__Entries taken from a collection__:
══════════
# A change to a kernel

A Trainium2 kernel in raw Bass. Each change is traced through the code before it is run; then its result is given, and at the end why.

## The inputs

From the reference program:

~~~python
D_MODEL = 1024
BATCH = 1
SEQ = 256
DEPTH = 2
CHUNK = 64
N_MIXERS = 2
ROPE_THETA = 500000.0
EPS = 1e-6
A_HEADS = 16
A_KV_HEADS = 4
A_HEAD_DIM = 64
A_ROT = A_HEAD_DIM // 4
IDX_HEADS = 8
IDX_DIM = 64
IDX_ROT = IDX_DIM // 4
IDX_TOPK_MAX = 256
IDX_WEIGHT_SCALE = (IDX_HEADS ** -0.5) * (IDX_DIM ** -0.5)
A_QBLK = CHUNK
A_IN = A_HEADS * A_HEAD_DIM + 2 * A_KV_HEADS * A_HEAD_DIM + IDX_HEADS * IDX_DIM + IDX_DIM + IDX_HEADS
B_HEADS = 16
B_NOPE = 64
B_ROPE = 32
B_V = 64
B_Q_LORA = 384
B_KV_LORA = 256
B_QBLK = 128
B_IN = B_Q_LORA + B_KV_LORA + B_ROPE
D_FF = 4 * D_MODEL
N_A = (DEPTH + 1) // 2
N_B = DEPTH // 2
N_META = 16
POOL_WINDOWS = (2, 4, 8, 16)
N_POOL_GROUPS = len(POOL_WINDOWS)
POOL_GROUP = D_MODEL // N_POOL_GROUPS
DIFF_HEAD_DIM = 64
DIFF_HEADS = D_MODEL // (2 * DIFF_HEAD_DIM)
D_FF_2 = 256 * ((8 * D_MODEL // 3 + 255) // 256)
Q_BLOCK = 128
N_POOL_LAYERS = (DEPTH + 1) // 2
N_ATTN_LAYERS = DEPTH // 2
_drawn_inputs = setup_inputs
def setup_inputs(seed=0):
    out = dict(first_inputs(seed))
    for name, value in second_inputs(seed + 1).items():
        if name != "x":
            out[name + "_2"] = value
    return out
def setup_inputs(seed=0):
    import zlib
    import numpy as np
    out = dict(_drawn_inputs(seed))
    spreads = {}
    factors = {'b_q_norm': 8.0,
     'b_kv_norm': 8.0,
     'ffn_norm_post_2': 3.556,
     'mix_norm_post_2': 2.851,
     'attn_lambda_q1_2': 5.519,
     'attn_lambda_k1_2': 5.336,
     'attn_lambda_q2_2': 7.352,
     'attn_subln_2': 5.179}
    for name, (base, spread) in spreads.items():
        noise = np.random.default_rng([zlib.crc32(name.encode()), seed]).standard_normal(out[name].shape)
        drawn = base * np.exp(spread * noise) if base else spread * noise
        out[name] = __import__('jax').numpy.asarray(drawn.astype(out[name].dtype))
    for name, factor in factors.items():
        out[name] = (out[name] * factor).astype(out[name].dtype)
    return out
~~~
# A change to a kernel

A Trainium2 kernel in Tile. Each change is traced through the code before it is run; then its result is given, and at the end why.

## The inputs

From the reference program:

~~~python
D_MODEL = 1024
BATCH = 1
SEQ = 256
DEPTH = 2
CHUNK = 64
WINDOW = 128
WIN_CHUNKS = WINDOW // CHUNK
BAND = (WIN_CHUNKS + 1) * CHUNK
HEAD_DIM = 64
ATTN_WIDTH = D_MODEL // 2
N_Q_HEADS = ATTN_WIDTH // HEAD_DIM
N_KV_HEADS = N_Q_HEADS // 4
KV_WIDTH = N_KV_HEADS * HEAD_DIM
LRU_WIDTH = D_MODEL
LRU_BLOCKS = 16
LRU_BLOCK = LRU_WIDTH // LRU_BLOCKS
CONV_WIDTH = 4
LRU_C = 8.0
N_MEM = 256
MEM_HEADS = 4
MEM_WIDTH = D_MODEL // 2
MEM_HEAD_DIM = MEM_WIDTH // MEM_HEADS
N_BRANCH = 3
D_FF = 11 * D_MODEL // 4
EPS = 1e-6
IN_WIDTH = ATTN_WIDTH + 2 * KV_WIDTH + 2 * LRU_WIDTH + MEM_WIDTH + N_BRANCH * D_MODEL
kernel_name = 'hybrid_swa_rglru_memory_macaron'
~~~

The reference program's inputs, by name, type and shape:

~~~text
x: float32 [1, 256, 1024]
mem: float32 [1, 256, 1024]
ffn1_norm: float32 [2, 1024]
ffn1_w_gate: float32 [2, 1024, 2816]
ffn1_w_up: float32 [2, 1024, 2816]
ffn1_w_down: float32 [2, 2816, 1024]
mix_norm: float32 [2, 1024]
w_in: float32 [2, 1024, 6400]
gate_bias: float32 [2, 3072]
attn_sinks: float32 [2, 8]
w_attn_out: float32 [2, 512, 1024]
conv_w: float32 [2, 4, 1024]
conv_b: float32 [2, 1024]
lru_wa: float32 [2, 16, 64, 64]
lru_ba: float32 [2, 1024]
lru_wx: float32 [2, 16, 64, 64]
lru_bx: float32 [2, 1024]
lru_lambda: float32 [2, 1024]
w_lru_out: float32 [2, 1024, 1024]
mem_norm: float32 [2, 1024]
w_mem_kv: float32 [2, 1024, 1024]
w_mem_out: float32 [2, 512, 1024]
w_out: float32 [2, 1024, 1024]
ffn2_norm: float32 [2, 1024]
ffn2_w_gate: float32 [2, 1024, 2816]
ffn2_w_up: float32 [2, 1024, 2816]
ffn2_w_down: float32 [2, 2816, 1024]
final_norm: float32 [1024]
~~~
══════════
Nothing should be left out: return all of the records exactly.

__Task answer__:
# A change to a kernel

A Trainium2 kernel in raw Bass. Each change is traced through the code before it is run; then its result is given, and at the end why.

## The inputs

From the reference program:

~~~python
D_MODEL = 1024
BATCH = 1
SEQ = 256
DEPTH = 2
CHUNK = 64
N_MIXERS = 2
ROPE_THETA = 500000.0
EPS = 1e-6
A_HEADS = 16
A_KV_HEADS = 4
A_HEAD_DIM = 64
A_ROT = A_HEAD_DIM // 4
IDX_HEADS = 8
IDX_DIM = 64
IDX_ROT = IDX_DIM // 4
IDX_TOPK_MAX = 256
IDX_WEIGHT_SCALE = (IDX_HEADS ** -0.5) * (IDX_DIM ** -0.5)
A_QBLK = CHUNK
A_IN = A_HEADS * A_HEAD_DIM + 2 * A_KV_HEADS * A_HEAD_DIM + IDX_HEADS * IDX_DIM + IDX_DIM + IDX_HEADS
B_HEADS = 16
B_NOPE = 64
B_ROPE = 32
B_V = 64
B_Q_LORA = 384
B_KV_LORA = 256
B_QBLK = 128
B_IN = B_Q_LORA + B_KV_LORA + B_ROPE
D_FF = 4 * D_MODEL
N_A = (DEPTH + 1) // 2
N_B = DEPTH // 2
N_META = 16
POOL_WINDOWS = (2, 4, 8, 16)
N_POOL_GROUPS = len(POOL_WINDOWS)
POOL_GROUP = D_MODEL // N_POOL_GROUPS
DIFF_HEAD_DIM = 64
DIFF_HEADS = D_MODEL // (2 * DIFF_HEAD_DIM)
D_FF_2 = 256 * ((8 * D_MODEL // 3 + 255) // 256)
Q_BLOCK = 128
N_POOL_LAYERS = (DEPTH + 1) // 2
N_ATTN_LAYERS = DEPTH // 2
_drawn_inputs = setup_inputs
def setup_inputs(seed=0):
    out = dict(first_inputs(seed))
    for name, value in second_inputs(seed + 1).items():
        if name != "x":
            out[name + "_2"] = value
    return out
def setup_inputs(seed=0):
    import zlib
    import numpy as np
    out = dict(_drawn_inputs(seed))
    spreads = {}
    factors = {'b_q_norm': 8.0,
     'b_kv_norm': 8.0,
     'ffn_norm_post_2': 3.556,
     'mix_norm_post_2': 2.851,
     'attn_lambda_q1_2': 5.519,
     'attn_lambda_k1_2': 5.336,
     'attn_lambda_q2_2': 7.352,
     'attn_subln_2': 5.179}
    for name, (base, spread) in spreads.items():
        noise = np.random.default_rng([zlib.crc32(name.encode()), seed]).standard_normal(out[name].shape)
        drawn = base * np.exp(spread * noise) if base else spread * noise
        out[name] = __import__('jax').numpy.asarray(drawn.astype(out[name].dtype))
    for name, factor in factors.items():
        out[name] = (out[name] * factor).astype(out[name].dtype)
    return out
~~~
# A change to a kernel

A Trainium2 kernel in Tile. Each change is traced through the code before it is run; then its result is given, and at the end why.

## The inputs

From the reference program:

~~~python
D_MODEL = 1024
BATCH = 1
SEQ = 256
DEPTH = 2
CHUNK = 64
WINDOW = 128
WIN_CHUNKS = WINDOW // CHUNK
BAND = (WIN_CHUNKS + 1) * CHUNK
HEAD_DIM = 64
ATTN_WIDTH = D_MODEL // 2
N_Q_HEADS = ATTN_WIDTH // HEAD_DIM
N_KV_HEADS = N_Q_HEADS // 4
KV_WIDTH = N_KV_HEADS * HEAD_DIM
LRU_WIDTH = D_MODEL
LRU_BLOCKS = 16
LRU_BLOCK = LRU_WIDTH // LRU_BLOCKS
CONV_WIDTH = 4
LRU_C = 8.0
N_MEM = 256
MEM_HEADS = 4
MEM_WIDTH = D_MODEL // 2
MEM_HEAD_DIM = MEM_WIDTH // MEM_HEADS
N_BRANCH = 3
D_FF = 11 * D_MODEL // 4
EPS = 1e-6
IN_WIDTH = ATTN_WIDTH + 2 * KV_WIDTH + 2 * LRU_WIDTH + MEM_WIDTH + N_BRANCH * D_MODEL
kernel_name = 'hybrid_swa_rglru_memory_macaron'
~~~

The reference program's inputs, by name, type and shape:

~~~text
x: float32 [1, 256, 1024]
mem: float32 [1, 256, 1024]
ffn1_norm: float32 [2, 1024]
ffn1_w_gate: float32 [2, 1024, 2816]
ffn1_w_up: float32 [2, 1024, 2816]
ffn1_w_down: float32 [2, 2816, 1024]
mix_norm: float32 [2, 1024]
w_in: float32 [2, 1024, 6400]
gate_bias: float32 [2, 3072]
attn_sinks: float32 [2, 8]
w_attn_out: float32 [2, 512, 1024]
conv_w: float32 [2, 4, 1024]
conv_b: float32 [2, 1024]
lru_wa: float32 [2, 16, 64, 64]
lru_ba: float32 [2, 1024]
lru_wx: float32 [2, 16, 64, 64]
lru_bx: float32 [2, 1024]
lru_lambda: float32 [2, 1024]
w_lru_out: float32 [2, 1024, 1024]
mem_norm: float32 [2, 1024]
w_mem_kv: float32 [2, 1024, 1024]
w_mem_out: float32 [2, 512, 1024]
w_out: float32 [2, 1024, 1024]
ffn2_norm: float32 [2, 1024]
ffn2_w_gate: float32 [2, 1024, 2816]
ffn2_w_up: float32 [2, 1024, 2816]
ffn2_w_down: float32 [2, 2816, 1024]
final_norm: float32 [1024]
~~~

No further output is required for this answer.